(Activity)
Using the data below, count the lines where "stands" appears, and answer with the number alone.

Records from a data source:
=== Section Start ===
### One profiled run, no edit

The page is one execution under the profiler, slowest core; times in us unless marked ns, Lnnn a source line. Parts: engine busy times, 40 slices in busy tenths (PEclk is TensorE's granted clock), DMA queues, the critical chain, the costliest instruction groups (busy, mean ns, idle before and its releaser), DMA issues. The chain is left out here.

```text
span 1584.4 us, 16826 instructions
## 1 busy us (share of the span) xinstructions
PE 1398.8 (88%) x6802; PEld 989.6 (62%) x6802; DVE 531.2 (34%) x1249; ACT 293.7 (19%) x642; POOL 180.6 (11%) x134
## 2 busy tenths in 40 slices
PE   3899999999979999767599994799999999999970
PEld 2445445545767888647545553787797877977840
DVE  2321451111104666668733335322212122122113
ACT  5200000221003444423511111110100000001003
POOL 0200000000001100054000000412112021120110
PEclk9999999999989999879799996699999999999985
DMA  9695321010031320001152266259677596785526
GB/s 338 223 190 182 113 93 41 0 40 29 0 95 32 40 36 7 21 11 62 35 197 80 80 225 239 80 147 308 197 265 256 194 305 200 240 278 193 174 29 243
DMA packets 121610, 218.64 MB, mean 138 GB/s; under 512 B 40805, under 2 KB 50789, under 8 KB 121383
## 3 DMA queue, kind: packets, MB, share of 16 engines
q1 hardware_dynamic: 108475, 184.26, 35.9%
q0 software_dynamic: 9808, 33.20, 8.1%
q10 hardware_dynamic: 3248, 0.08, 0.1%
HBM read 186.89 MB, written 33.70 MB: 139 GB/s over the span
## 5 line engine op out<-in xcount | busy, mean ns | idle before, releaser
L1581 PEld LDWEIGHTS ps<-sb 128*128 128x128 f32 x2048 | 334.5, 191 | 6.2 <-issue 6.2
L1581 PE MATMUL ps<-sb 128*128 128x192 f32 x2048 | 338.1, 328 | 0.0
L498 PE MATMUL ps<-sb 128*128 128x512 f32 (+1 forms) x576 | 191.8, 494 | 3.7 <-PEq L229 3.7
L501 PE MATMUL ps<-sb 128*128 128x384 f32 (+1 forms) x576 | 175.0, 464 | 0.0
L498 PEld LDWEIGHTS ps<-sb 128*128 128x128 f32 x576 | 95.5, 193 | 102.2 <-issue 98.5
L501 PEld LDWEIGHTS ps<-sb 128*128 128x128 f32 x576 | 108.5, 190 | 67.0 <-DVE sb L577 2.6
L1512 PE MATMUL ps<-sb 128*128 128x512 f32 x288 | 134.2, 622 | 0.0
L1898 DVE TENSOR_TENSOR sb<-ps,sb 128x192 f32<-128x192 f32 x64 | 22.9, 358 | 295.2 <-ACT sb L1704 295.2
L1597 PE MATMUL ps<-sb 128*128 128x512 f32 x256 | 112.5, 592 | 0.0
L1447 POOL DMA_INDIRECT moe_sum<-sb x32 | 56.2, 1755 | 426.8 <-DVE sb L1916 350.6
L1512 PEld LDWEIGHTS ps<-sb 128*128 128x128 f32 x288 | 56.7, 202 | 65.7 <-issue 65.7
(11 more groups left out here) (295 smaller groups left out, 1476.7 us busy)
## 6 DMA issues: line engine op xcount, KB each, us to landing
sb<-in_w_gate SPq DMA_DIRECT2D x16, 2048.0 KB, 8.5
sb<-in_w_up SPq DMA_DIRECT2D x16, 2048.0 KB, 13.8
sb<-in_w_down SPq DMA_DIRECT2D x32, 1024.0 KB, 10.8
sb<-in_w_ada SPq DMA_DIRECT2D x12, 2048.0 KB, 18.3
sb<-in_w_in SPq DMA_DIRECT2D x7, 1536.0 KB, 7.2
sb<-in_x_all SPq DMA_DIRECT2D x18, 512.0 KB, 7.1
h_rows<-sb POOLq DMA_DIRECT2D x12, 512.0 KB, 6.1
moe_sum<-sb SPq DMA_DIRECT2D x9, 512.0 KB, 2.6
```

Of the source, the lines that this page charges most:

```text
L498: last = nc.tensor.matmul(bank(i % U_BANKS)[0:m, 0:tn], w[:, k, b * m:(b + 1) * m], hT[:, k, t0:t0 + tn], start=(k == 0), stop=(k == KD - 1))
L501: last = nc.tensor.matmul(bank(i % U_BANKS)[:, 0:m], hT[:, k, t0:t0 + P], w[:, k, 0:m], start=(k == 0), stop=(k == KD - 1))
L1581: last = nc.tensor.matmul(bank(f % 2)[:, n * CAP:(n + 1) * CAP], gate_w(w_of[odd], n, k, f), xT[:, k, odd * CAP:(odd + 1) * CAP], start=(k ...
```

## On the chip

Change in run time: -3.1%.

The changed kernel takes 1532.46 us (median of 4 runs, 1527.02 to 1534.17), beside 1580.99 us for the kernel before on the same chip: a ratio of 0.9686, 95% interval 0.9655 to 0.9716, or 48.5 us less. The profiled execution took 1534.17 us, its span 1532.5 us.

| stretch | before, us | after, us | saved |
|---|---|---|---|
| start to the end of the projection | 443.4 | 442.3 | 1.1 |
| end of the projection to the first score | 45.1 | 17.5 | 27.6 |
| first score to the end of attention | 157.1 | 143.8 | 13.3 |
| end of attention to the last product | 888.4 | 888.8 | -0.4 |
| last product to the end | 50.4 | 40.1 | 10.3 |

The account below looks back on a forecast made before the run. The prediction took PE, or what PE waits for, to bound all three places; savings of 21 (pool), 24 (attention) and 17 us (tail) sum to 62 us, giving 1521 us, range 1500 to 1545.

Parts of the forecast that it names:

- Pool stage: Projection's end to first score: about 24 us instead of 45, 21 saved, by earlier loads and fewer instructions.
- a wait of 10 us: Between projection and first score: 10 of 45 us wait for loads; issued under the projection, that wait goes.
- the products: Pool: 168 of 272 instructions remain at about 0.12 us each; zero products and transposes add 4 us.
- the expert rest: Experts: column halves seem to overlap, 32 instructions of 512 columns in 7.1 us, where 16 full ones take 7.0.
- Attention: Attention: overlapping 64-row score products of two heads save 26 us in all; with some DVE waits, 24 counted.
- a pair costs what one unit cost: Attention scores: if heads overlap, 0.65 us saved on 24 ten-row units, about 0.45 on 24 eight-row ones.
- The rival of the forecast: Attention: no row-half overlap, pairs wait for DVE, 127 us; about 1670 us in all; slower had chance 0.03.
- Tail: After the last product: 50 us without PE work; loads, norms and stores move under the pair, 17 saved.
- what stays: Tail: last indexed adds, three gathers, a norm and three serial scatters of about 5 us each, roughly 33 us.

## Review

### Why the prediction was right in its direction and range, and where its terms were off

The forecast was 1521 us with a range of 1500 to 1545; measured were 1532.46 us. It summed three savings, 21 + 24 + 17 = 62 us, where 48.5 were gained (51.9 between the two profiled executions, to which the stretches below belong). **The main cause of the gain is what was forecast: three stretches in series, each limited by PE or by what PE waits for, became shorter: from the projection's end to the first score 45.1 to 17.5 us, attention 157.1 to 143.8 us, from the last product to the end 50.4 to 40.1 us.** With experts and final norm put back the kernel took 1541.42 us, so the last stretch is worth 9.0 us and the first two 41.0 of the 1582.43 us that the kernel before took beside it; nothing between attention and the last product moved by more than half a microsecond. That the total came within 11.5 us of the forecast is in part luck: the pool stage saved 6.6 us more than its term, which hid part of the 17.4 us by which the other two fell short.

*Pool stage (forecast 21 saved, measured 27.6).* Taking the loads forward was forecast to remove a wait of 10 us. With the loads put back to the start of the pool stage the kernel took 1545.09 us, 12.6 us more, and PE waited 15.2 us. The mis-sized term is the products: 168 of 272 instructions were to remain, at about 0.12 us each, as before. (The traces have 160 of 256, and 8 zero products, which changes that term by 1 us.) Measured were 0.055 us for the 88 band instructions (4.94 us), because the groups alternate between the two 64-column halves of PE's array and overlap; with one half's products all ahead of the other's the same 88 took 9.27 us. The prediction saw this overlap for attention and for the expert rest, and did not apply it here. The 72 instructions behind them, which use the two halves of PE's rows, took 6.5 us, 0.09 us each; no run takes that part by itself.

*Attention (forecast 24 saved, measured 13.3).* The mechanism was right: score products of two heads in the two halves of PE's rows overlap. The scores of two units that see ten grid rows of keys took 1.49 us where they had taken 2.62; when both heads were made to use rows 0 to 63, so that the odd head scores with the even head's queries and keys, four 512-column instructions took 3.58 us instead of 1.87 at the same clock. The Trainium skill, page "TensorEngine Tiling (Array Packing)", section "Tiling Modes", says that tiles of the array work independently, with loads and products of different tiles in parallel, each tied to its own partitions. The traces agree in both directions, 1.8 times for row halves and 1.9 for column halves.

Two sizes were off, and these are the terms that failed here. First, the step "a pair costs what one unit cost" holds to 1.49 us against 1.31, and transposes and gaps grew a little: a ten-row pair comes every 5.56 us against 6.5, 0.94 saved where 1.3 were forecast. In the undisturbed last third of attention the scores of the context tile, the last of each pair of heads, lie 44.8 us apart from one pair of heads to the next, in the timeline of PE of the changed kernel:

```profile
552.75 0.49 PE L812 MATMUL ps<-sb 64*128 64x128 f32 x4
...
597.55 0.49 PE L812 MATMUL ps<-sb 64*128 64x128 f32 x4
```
=== Section End ===
=== Section Start ===
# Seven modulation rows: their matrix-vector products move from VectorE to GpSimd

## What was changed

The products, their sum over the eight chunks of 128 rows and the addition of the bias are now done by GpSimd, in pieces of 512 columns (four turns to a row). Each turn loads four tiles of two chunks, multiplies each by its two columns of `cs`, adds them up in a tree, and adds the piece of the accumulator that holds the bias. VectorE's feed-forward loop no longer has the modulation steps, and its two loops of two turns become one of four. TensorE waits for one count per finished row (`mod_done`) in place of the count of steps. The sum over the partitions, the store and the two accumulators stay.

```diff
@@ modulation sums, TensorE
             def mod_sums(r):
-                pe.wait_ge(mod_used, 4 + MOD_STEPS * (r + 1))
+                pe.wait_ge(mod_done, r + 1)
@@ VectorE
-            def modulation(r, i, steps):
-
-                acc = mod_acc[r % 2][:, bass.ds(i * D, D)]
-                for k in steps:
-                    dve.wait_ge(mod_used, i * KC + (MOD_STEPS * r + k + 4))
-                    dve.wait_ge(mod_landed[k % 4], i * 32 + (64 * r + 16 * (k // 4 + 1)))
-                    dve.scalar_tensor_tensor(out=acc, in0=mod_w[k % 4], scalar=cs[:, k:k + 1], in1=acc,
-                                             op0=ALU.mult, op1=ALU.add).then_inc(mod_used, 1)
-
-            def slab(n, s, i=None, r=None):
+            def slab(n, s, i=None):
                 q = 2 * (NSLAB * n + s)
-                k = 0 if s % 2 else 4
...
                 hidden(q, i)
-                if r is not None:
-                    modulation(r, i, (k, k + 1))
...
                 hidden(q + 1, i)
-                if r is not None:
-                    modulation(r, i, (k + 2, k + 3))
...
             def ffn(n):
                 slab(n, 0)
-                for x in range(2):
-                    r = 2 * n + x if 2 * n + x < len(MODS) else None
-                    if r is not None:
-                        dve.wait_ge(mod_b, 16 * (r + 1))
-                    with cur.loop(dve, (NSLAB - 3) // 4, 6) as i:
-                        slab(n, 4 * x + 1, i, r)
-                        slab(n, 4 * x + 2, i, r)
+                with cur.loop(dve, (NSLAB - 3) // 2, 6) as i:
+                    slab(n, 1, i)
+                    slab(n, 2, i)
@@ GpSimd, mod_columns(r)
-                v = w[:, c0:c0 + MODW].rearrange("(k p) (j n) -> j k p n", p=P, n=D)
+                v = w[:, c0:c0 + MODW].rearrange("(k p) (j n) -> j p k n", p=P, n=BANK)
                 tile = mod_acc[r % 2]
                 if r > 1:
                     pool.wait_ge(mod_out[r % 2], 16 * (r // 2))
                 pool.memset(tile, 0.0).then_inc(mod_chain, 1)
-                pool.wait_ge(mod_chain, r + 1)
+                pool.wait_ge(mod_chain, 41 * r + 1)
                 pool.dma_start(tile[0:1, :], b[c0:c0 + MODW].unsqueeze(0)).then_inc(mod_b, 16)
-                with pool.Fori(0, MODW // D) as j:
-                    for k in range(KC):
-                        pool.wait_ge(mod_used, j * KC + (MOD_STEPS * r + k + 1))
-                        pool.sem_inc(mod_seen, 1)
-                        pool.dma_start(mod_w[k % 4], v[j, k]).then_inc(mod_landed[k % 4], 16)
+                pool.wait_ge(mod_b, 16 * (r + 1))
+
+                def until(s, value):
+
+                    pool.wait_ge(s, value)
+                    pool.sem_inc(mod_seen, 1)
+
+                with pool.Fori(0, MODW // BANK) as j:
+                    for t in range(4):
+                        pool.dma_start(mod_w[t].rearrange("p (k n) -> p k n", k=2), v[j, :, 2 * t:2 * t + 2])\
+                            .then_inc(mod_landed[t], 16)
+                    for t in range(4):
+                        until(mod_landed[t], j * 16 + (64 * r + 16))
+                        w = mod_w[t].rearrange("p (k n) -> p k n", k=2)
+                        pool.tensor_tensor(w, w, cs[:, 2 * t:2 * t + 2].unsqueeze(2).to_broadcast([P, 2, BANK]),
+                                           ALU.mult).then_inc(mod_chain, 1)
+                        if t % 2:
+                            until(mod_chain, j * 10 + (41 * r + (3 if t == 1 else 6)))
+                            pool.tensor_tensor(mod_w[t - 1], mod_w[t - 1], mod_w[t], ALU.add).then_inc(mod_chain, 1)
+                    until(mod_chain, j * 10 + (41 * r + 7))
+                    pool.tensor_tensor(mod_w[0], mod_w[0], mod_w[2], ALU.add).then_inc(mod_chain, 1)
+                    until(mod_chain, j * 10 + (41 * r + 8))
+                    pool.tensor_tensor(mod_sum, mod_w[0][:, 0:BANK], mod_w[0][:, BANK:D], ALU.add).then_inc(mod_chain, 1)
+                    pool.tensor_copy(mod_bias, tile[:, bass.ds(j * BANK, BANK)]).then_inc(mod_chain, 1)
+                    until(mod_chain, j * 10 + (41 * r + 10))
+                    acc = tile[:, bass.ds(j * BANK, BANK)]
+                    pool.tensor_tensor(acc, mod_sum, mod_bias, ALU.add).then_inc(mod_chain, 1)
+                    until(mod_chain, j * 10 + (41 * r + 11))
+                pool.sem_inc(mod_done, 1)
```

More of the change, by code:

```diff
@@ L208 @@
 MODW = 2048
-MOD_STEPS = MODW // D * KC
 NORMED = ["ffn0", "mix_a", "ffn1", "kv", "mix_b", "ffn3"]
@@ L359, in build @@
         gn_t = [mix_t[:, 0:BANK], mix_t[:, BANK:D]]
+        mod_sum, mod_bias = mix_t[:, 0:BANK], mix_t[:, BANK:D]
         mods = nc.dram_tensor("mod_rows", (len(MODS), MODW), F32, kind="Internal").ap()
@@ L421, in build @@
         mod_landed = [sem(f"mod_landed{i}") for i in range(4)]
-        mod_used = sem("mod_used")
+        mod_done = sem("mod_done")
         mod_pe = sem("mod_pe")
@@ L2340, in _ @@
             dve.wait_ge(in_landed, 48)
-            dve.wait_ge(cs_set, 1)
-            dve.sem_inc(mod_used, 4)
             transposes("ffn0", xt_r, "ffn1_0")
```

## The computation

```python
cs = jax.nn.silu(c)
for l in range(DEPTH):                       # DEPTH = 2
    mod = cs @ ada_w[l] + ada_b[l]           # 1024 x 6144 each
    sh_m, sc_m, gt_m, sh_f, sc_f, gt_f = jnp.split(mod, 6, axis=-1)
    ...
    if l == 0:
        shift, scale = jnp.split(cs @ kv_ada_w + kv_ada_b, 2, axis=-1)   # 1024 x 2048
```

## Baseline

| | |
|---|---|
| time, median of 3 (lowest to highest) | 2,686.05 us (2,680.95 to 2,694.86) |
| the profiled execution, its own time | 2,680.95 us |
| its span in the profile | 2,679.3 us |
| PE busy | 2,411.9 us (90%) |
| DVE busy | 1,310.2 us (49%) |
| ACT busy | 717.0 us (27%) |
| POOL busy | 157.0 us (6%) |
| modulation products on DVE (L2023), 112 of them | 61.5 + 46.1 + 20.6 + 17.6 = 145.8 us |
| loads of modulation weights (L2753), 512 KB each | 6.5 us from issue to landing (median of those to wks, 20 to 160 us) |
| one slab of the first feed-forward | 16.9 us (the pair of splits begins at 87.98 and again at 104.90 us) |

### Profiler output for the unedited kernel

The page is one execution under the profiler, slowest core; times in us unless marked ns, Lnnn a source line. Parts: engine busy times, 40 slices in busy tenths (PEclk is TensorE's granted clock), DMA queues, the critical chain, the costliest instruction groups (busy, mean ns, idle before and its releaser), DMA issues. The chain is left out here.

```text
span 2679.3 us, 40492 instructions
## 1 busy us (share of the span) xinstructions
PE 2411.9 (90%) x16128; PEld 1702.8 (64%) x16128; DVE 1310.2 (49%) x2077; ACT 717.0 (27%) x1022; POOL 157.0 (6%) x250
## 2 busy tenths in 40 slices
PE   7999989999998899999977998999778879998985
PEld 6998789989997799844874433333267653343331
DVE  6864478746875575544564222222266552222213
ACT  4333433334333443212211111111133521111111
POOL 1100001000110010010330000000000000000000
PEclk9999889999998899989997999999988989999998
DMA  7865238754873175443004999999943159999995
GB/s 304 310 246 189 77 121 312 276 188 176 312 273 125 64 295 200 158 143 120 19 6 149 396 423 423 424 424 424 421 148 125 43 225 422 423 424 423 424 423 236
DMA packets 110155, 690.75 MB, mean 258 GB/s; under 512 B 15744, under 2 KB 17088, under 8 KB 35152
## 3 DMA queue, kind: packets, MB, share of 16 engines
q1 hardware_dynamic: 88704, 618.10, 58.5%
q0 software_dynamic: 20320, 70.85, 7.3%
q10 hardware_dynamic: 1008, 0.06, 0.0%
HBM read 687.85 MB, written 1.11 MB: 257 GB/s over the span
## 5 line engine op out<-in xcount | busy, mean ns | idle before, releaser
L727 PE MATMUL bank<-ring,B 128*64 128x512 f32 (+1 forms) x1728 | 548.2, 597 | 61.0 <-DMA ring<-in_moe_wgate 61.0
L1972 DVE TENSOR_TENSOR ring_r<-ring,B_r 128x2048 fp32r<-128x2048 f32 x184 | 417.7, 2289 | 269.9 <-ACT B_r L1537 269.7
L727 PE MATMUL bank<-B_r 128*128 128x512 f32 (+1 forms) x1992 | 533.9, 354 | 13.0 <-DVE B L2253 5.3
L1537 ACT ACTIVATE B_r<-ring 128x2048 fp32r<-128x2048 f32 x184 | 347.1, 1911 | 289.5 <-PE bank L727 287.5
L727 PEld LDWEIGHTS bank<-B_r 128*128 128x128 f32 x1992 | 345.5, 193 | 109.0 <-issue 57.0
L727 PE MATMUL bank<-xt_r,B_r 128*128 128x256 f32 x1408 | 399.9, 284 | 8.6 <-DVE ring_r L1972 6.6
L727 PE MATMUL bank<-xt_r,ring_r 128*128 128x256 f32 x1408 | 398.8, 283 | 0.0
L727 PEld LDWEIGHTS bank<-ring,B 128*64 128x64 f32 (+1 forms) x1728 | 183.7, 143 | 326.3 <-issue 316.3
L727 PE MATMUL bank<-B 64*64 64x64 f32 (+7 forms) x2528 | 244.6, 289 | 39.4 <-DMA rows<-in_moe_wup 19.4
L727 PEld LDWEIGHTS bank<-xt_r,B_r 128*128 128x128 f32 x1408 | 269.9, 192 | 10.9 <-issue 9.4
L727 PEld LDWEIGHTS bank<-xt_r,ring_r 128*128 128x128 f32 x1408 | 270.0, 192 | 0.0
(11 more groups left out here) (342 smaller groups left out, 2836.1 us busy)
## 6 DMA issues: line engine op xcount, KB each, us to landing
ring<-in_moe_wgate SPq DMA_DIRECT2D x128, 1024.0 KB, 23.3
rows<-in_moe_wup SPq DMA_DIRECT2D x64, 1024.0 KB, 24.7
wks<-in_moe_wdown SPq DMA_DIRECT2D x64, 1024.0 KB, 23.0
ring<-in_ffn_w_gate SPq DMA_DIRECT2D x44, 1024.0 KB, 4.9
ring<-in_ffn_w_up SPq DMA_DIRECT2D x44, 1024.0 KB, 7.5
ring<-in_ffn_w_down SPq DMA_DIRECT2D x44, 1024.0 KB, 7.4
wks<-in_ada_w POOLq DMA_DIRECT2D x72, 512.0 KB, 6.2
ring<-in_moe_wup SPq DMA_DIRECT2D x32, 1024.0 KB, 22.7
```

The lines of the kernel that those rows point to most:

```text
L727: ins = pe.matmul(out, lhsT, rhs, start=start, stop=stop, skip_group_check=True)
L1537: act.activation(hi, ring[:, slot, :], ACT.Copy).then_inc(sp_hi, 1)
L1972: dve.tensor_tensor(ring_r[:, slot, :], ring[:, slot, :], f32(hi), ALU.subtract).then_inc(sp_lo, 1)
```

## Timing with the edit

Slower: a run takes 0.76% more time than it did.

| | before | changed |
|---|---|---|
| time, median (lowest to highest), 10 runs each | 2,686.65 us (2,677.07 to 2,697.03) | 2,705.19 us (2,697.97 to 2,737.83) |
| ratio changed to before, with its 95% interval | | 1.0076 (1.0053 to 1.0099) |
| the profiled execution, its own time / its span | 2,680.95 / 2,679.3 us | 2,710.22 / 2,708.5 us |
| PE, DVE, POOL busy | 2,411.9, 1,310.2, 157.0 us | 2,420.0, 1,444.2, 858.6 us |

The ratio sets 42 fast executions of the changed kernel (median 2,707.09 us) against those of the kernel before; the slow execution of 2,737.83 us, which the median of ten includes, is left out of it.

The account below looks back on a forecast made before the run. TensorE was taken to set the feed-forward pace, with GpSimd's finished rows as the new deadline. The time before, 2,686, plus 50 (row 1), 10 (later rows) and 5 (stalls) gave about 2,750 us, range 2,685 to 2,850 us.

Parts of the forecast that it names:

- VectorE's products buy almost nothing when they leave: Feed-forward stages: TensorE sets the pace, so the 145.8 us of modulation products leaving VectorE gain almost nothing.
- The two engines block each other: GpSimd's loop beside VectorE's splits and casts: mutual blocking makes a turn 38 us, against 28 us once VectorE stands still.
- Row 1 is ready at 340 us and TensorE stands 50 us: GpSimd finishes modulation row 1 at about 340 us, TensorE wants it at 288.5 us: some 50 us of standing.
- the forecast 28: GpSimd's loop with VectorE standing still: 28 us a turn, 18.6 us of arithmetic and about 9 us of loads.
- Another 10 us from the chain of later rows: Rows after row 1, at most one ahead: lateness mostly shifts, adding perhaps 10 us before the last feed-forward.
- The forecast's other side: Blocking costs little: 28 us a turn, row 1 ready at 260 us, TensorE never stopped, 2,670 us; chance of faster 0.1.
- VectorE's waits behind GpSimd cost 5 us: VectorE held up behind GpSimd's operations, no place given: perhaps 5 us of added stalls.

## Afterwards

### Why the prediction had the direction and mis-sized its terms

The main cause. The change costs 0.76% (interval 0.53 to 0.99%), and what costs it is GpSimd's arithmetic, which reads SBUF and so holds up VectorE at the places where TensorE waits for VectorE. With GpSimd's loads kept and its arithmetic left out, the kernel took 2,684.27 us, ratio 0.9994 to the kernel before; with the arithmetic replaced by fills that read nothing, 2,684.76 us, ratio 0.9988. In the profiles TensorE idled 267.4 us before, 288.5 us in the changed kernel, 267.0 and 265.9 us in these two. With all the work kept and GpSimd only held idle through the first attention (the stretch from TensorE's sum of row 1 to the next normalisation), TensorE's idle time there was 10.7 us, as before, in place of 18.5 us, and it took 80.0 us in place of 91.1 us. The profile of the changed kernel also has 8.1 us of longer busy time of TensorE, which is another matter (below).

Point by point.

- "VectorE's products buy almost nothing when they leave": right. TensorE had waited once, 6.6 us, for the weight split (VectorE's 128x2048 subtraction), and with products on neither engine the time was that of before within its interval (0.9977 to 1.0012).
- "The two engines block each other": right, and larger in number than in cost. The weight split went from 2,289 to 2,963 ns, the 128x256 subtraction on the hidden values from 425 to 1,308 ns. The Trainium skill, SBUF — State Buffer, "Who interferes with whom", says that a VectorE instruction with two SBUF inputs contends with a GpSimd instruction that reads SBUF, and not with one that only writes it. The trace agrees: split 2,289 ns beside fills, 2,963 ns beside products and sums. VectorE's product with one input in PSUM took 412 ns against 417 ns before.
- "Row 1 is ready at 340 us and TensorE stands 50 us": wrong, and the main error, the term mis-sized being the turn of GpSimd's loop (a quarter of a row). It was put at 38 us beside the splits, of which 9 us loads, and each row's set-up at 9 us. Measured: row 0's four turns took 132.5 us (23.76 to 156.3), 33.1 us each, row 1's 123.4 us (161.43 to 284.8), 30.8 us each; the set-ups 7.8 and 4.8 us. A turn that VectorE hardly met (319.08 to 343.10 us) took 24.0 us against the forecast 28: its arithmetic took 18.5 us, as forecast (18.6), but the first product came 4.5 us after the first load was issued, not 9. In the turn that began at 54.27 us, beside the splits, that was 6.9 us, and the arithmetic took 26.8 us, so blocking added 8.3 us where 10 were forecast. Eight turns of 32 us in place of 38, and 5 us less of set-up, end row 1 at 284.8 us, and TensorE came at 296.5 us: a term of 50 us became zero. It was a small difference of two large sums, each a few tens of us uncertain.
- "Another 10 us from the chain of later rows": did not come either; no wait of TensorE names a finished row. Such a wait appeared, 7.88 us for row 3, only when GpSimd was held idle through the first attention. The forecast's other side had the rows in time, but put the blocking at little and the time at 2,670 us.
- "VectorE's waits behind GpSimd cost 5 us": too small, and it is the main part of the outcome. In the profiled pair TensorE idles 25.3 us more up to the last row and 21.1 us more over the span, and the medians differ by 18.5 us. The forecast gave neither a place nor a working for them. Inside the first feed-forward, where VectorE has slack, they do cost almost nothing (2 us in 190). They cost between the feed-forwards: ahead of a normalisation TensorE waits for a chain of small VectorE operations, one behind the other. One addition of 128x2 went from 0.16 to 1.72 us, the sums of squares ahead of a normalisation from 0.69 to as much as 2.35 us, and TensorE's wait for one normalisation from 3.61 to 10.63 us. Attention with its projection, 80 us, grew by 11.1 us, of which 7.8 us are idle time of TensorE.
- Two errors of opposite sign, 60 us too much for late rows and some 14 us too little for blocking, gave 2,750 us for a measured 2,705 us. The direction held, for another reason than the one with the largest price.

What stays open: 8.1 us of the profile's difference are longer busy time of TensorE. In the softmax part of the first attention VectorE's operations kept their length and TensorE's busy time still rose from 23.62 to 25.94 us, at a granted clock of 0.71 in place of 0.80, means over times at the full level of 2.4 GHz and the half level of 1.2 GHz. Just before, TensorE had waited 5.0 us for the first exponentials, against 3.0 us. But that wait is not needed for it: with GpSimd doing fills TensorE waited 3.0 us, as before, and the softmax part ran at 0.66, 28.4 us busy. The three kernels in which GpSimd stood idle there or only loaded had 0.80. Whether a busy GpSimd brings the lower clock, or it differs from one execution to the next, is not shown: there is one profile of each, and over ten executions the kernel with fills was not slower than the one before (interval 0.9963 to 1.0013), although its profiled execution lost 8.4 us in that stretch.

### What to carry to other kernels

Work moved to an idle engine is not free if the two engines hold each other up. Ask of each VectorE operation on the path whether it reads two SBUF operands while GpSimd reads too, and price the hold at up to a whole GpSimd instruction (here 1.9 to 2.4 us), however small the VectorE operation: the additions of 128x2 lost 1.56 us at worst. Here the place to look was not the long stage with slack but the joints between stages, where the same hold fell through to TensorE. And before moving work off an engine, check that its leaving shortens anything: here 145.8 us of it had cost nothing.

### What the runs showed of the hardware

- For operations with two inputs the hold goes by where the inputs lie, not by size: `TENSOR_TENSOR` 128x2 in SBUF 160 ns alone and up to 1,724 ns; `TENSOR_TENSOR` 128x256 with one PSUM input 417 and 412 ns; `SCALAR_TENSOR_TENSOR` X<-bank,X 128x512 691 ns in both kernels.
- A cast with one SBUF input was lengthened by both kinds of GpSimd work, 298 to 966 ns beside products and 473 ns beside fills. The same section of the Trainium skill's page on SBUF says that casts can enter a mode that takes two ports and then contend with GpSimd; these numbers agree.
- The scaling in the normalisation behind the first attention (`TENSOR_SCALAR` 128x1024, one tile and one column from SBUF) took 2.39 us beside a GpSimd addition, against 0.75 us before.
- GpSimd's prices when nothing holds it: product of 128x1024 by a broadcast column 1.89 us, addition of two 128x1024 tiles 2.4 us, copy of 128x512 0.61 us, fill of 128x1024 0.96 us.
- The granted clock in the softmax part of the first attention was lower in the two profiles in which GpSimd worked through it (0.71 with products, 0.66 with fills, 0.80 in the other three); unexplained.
=== Section End ===
(Completed task)
3